▶ **PROBLEM**
Looking through the material below, say how many lines contain the string "factors" and add nothing more.

Segment Start: EXTRACTED INFORMATION

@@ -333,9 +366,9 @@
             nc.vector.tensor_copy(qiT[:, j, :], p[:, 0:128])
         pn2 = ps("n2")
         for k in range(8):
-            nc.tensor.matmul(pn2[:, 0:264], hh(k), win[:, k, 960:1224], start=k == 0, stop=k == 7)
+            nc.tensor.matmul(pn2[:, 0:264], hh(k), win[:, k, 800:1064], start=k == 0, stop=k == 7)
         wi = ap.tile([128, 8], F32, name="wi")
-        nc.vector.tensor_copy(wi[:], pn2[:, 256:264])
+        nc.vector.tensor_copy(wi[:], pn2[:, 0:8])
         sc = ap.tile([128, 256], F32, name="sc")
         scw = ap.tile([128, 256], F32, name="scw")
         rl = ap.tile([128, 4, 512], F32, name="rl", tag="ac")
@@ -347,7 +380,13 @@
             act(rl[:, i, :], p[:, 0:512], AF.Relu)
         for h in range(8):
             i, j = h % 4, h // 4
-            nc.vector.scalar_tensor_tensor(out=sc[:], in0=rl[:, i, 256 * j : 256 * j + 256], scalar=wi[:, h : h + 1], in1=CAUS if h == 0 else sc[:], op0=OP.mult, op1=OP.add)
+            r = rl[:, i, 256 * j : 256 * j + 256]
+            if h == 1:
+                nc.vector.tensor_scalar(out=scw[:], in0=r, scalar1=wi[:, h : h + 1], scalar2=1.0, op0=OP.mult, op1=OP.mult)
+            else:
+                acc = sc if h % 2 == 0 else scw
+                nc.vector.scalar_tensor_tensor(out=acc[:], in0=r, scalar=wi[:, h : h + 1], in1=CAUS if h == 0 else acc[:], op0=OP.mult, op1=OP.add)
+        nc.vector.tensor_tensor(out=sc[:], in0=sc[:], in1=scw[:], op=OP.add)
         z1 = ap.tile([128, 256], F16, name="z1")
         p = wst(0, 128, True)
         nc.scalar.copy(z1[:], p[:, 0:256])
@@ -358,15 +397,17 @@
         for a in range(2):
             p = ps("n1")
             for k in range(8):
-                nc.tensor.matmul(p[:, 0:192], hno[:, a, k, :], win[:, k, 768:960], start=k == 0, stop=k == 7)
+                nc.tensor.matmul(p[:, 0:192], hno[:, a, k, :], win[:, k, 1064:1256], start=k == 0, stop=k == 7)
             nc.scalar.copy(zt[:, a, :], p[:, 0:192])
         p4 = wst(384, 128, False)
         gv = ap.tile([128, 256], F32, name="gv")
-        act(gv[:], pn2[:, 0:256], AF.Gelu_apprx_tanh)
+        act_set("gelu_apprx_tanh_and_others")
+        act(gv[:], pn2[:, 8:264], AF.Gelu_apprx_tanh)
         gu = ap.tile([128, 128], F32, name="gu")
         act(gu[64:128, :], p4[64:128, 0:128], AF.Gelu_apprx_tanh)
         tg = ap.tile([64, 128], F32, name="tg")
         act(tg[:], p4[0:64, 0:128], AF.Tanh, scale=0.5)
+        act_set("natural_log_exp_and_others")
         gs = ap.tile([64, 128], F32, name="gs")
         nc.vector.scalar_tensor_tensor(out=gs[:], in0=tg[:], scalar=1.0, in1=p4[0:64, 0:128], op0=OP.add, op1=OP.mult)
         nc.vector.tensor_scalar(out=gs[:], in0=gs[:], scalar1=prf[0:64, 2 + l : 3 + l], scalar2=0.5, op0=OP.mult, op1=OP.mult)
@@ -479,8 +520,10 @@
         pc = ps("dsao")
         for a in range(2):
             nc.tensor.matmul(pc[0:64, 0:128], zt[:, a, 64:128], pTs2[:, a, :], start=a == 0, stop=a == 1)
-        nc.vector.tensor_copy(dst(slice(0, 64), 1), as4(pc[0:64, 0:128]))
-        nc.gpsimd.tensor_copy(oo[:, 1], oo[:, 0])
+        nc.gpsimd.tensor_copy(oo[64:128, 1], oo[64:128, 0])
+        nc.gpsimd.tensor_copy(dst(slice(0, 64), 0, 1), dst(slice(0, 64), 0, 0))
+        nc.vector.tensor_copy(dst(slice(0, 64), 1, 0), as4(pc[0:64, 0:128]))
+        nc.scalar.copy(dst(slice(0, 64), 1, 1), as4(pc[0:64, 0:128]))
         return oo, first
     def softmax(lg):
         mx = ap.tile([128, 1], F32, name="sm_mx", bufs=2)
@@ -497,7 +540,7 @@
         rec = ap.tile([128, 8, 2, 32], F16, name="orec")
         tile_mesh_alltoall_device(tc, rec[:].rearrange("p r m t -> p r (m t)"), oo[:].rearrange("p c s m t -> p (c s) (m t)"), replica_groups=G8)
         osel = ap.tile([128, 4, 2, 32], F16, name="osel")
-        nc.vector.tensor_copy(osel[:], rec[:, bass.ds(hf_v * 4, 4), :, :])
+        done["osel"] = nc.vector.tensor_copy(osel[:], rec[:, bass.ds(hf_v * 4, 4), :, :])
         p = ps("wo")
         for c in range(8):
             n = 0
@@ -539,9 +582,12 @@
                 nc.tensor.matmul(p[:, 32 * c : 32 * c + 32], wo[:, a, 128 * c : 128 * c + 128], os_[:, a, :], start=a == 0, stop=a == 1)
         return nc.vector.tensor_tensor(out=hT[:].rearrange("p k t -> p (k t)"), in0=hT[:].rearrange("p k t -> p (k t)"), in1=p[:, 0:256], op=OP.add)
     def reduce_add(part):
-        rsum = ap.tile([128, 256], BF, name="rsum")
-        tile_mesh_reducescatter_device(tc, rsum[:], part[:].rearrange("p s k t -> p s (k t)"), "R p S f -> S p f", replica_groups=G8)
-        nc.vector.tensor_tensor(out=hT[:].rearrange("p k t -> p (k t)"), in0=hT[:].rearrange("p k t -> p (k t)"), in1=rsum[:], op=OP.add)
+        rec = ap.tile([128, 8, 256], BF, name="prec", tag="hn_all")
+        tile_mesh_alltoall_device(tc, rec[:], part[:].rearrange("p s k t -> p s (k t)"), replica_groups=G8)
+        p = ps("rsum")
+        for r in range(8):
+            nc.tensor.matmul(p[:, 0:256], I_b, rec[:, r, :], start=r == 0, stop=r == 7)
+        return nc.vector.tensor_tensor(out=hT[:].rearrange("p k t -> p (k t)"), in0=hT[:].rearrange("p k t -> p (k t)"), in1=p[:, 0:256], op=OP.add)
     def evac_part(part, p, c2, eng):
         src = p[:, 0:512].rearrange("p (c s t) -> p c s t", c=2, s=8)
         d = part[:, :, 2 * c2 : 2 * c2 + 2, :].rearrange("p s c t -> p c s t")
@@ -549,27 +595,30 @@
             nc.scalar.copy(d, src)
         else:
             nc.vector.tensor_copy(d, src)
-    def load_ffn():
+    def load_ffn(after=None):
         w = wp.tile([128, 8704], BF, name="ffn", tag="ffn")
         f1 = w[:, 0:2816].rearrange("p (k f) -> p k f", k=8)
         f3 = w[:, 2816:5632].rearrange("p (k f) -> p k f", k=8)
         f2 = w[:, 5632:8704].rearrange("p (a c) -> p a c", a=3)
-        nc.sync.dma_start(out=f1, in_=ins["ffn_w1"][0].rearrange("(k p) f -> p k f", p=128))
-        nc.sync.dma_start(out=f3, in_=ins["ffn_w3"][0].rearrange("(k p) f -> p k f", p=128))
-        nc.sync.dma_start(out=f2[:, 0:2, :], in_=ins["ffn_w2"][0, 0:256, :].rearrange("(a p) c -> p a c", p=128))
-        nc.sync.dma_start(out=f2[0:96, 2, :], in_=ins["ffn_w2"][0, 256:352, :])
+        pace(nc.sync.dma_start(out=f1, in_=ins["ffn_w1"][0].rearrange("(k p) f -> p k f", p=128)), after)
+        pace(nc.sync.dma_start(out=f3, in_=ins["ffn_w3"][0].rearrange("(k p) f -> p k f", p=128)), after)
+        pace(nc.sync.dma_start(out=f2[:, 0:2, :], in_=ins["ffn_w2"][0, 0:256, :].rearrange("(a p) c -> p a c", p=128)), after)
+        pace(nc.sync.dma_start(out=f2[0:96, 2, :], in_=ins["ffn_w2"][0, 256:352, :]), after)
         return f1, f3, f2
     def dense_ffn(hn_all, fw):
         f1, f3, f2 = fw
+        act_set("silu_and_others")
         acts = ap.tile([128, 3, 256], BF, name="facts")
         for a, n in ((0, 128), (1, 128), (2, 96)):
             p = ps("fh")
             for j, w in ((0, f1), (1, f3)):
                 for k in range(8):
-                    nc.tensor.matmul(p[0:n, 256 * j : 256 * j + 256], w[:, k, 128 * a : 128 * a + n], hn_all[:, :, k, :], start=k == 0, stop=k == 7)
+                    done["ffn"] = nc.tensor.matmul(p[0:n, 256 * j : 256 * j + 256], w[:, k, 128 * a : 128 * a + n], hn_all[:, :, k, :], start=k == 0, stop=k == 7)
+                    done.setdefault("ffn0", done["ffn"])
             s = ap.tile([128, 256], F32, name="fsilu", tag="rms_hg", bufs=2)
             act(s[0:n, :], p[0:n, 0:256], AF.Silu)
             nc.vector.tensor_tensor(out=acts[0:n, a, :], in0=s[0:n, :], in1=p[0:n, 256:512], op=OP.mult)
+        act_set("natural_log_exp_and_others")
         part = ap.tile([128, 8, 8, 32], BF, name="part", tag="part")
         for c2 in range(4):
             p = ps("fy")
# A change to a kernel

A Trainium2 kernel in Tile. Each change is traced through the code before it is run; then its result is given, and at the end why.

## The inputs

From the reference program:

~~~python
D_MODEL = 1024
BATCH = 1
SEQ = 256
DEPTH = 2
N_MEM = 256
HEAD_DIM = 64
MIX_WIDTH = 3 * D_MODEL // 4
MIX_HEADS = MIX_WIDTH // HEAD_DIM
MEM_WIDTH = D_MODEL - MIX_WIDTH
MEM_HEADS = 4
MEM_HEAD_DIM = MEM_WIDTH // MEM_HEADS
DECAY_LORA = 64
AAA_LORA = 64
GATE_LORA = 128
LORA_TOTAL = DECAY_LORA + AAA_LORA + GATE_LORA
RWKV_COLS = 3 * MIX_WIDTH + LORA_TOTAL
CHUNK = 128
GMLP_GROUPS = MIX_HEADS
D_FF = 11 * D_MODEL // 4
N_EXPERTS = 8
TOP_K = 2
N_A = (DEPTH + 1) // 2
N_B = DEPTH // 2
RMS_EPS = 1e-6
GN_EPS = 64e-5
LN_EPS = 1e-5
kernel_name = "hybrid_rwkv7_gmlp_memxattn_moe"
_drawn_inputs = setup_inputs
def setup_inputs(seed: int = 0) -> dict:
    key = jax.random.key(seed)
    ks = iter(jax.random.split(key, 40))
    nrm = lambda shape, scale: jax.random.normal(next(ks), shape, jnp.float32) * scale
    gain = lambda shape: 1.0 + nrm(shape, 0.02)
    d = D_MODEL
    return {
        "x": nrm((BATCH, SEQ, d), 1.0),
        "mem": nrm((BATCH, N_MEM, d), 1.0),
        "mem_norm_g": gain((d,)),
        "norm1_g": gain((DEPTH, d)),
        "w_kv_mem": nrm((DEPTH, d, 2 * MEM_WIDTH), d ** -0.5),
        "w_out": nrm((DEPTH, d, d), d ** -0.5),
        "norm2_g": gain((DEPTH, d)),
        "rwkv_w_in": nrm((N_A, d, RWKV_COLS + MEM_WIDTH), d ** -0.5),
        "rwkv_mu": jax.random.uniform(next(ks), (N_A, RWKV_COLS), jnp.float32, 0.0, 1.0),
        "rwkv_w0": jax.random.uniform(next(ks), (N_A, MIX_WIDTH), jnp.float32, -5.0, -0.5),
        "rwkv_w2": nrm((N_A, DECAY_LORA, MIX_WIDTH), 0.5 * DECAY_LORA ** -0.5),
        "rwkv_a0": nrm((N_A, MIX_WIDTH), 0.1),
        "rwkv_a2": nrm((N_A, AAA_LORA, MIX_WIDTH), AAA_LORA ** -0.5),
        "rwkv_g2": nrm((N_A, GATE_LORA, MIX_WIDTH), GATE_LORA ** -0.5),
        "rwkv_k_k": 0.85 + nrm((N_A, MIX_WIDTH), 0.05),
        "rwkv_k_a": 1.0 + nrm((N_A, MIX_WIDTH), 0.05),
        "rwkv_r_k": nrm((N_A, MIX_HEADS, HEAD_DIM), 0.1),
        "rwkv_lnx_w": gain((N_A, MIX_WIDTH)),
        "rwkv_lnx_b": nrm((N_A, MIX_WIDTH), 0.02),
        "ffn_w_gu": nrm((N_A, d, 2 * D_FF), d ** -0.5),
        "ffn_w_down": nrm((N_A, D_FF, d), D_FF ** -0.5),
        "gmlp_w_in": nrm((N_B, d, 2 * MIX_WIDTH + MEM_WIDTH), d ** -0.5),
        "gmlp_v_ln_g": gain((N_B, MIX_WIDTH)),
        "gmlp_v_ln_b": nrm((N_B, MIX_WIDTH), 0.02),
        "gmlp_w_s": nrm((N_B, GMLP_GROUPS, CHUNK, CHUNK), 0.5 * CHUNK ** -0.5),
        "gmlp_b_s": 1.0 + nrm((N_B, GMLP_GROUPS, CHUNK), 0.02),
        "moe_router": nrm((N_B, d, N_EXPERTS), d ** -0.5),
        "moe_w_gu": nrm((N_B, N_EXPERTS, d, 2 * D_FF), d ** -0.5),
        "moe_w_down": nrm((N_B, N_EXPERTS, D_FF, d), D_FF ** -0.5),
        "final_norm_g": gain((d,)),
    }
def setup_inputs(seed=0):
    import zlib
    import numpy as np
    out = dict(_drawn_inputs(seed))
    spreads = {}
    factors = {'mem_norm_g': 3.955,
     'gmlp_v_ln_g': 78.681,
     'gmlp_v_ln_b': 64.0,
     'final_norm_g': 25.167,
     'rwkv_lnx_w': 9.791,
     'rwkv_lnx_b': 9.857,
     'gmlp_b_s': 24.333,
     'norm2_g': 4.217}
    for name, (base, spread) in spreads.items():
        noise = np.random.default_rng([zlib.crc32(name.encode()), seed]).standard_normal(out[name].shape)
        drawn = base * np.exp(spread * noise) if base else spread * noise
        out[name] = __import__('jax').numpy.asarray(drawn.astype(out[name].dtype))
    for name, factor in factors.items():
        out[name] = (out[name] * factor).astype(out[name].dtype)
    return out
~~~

Segment End: EXTRACTED INFORMATION

▶ **RESPONSE TO THE TASK**
2